── TASK INPUT

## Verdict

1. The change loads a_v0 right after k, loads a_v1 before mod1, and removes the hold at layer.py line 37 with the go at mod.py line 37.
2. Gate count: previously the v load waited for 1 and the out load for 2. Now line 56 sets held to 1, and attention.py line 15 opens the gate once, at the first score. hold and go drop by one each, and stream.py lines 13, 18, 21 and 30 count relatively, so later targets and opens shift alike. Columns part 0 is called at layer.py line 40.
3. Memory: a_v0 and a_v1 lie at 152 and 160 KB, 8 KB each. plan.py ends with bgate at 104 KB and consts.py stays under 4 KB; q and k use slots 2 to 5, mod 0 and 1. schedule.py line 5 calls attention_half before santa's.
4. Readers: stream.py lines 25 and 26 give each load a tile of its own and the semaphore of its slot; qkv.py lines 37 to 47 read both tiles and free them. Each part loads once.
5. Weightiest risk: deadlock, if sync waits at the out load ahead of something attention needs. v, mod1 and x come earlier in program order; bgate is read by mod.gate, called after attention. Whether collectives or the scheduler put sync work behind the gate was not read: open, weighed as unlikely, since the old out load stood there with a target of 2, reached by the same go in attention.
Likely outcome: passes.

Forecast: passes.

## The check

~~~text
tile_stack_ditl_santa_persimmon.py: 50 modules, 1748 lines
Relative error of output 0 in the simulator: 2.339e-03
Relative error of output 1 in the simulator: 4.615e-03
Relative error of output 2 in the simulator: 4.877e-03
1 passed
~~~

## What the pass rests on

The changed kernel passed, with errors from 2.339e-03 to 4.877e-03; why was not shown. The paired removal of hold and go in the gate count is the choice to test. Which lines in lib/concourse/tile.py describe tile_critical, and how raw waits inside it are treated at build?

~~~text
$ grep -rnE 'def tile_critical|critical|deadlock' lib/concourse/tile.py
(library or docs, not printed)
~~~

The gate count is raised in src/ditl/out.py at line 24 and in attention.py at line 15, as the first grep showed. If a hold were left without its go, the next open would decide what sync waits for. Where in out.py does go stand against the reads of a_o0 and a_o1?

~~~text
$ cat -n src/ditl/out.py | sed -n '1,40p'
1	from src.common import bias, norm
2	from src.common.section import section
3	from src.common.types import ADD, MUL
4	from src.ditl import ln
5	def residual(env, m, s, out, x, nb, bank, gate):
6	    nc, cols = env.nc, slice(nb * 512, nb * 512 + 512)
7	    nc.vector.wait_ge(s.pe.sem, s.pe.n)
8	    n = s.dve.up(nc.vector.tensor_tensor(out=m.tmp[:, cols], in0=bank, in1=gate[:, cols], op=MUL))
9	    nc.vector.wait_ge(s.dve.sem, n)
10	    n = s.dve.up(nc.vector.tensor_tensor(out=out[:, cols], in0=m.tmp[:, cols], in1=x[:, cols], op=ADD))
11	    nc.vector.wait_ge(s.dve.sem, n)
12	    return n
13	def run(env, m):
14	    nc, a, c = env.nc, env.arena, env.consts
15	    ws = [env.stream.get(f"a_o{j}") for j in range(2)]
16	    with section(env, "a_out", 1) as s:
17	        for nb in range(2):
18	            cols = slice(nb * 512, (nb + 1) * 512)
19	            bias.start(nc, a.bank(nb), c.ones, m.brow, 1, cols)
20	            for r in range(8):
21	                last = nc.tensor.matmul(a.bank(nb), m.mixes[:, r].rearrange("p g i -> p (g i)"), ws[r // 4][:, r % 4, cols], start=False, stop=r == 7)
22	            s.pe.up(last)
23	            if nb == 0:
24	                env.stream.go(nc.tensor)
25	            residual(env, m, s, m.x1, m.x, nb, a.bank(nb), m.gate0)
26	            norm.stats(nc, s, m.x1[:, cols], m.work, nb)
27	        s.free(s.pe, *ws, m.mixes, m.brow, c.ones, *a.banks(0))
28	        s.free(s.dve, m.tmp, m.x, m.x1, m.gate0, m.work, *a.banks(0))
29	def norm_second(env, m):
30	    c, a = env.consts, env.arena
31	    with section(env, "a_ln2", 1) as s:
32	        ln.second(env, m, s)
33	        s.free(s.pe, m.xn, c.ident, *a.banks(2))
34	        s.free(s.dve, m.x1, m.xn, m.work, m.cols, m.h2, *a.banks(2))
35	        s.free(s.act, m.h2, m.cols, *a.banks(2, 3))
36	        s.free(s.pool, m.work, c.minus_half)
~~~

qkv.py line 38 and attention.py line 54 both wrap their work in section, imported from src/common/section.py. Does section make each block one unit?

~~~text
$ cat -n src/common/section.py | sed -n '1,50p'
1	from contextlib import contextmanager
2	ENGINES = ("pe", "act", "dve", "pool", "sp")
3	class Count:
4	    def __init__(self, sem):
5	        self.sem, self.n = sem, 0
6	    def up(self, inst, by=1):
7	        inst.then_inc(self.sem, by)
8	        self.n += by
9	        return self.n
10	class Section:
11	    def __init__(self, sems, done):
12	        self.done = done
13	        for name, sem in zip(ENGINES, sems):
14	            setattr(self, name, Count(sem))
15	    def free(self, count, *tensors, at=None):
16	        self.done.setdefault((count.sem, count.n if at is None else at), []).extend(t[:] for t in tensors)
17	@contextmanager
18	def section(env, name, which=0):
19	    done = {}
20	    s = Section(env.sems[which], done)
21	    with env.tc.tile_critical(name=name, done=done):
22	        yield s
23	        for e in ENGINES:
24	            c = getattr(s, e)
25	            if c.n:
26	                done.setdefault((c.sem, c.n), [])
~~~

────

● **WHAT THE EXERCISE ASKS**
Output the full set of entries exactly as they were given.

● **TASK SOLUTION**
## Verdict

1. The change loads a_v0 right after k, loads a_v1 before mod1, and removes the hold at layer.py line 37 with the go at mod.py line 37.
2. Gate count: previously the v load waited for 1 and the out load for 2. Now line 56 sets held to 1, and attention.py line 15 opens the gate once, at the first score. hold and go drop by one each, and stream.py lines 13, 18, 21 and 30 count relatively, so later targets and opens shift alike. Columns part 0 is called at layer.py line 40.
3. Memory: a_v0 and a_v1 lie at 152 and 160 KB, 8 KB each. plan.py ends with bgate at 104 KB and consts.py stays under 4 KB; q and k use slots 2 to 5, mod 0 and 1. schedule.py line 5 calls attention_half before santa's.
4. Readers: stream.py lines 25 and 26 give each load a tile of its own and the semaphore of its slot; qkv.py lines 37 to 47 read both tiles and free them. Each part loads once.
5. Weightiest risk: deadlock, if sync waits at the out load ahead of something attention needs. v, mod1 and x come earlier in program order; bgate is read by mod.gate, called after attention. Whether collectives or the scheduler put sync work behind the gate was not read: open, weighed as unlikely, since the old out load stood there with a target of 2, reached by the same go in attention.
Likely outcome: passes.

Forecast: passes.

## The check

~~~text
tile_stack_ditl_santa_persimmon.py: 50 modules, 1748 lines
Relative error of output 0 in the simulator: 2.339e-03
Relative error of output 1 in the simulator: 4.615e-03
Relative error of output 2 in the simulator: 4.877e-03
1 passed
~~~

## What the pass rests on

The changed kernel passed, with errors from 2.339e-03 to 4.877e-03; why was not shown. The paired removal of hold and go in the gate count is the choice to test. Which lines in lib/concourse/tile.py describe tile_critical, and how raw waits inside it are treated at build?

~~~text
$ grep -rnE 'def tile_critical|critical|deadlock' lib/concourse/tile.py
(library or docs, not printed)
~~~

The gate count is raised in src/ditl/out.py at line 24 and in attention.py at line 15, as the first grep showed. If a hold were left without its go, the next open would decide what sync waits for. Where in out.py does go stand against the reads of a_o0 and a_o1?

~~~text
$ cat -n src/ditl/out.py | sed -n '1,40p'
1	from src.common import bias, norm
2	from src.common.section import section
3	from src.common.types import ADD, MUL
4	from src.ditl import ln
5	def residual(env, m, s, out, x, nb, bank, gate):
6	    nc, cols = env.nc, slice(nb * 512, nb * 512 + 512)
7	    nc.vector.wait_ge(s.pe.sem, s.pe.n)
8	    n = s.dve.up(nc.vector.tensor_tensor(out=m.tmp[:, cols], in0=bank, in1=gate[:, cols], op=MUL))
9	    nc.vector.wait_ge(s.dve.sem, n)
10	    n = s.dve.up(nc.vector.tensor_tensor(out=out[:, cols], in0=m.tmp[:, cols], in1=x[:, cols], op=ADD))
11	    nc.vector.wait_ge(s.dve.sem, n)
12	    return n
13	def run(env, m):
14	    nc, a, c = env.nc, env.arena, env.consts
15	    ws = [env.stream.get(f"a_o{j}") for j in range(2)]
16	    with section(env, "a_out", 1) as s:
17	        for nb in range(2):
18	            cols = slice(nb * 512, (nb + 1) * 512)
19	            bias.start(nc, a.bank(nb), c.ones, m.brow, 1, cols)
20	            for r in range(8):
21	                last = nc.tensor.matmul(a.bank(nb), m.mixes[:, r].rearrange("p g i -> p (g i)"), ws[r // 4][:, r % 4, cols], start=False, stop=r == 7)
22	            s.pe.up(last)
23	            if nb == 0:
24	                env.stream.go(nc.tensor)
25	            residual(env, m, s, m.x1, m.x, nb, a.bank(nb), m.gate0)
26	            norm.stats(nc, s, m.x1[:, cols], m.work, nb)
27	        s.free(s.pe, *ws, m.mixes, m.brow, c.ones, *a.banks(0))
28	        s.free(s.dve, m.tmp, m.x, m.x1, m.gate0, m.work, *a.banks(0))
29	def norm_second(env, m):
30	    c, a = env.consts, env.arena
31	    with section(env, "a_ln2", 1) as s:
32	        ln.second(env, m, s)
33	        s.free(s.pe, m.xn, c.ident, *a.banks(2))
34	        s.free(s.dve, m.x1, m.xn, m.work, m.cols, m.h2, *a.banks(2))
35	        s.free(s.act, m.h2, m.cols, *a.banks(2, 3))
36	        s.free(s.pool, m.work, c.minus_half)
~~~

qkv.py line 38 and attention.py line 54 both wrap their work in section, imported from src/common/section.py. Does section make each block one unit?

~~~text
$ cat -n src/common/section.py | sed -n '1,50p'
1	from contextlib import contextmanager
2	ENGINES = ("pe", "act", "dve", "pool", "sp")
3	class Count:
4	    def __init__(self, sem):
5	        self.sem, self.n = sem, 0
6	    def up(self, inst, by=1):
7	        inst.then_inc(self.sem, by)
8	        self.n += by
9	        return self.n
10	class Section:
11	    def __init__(self, sems, done):
12	        self.done = done
13	        for name, sem in zip(ENGINES, sems):
14	            setattr(self, name, Count(sem))
15	    def free(self, count, *tensors, at=None):
16	        self.done.setdefault((count.sem, count.n if at is None else at), []).extend(t[:] for t in tensors)
17	@contextmanager
18	def section(env, name, which=0):
19	    done = {}
20	    s = Section(env.sems[which], done)
21	    with env.tc.tile_critical(name=name, done=done):
22	        yield s
23	        for e in ENGINES:
24	            c = getattr(s, e)
25	            if c.n:
26	                done.setdefault((c.sem, c.n), [])
~~~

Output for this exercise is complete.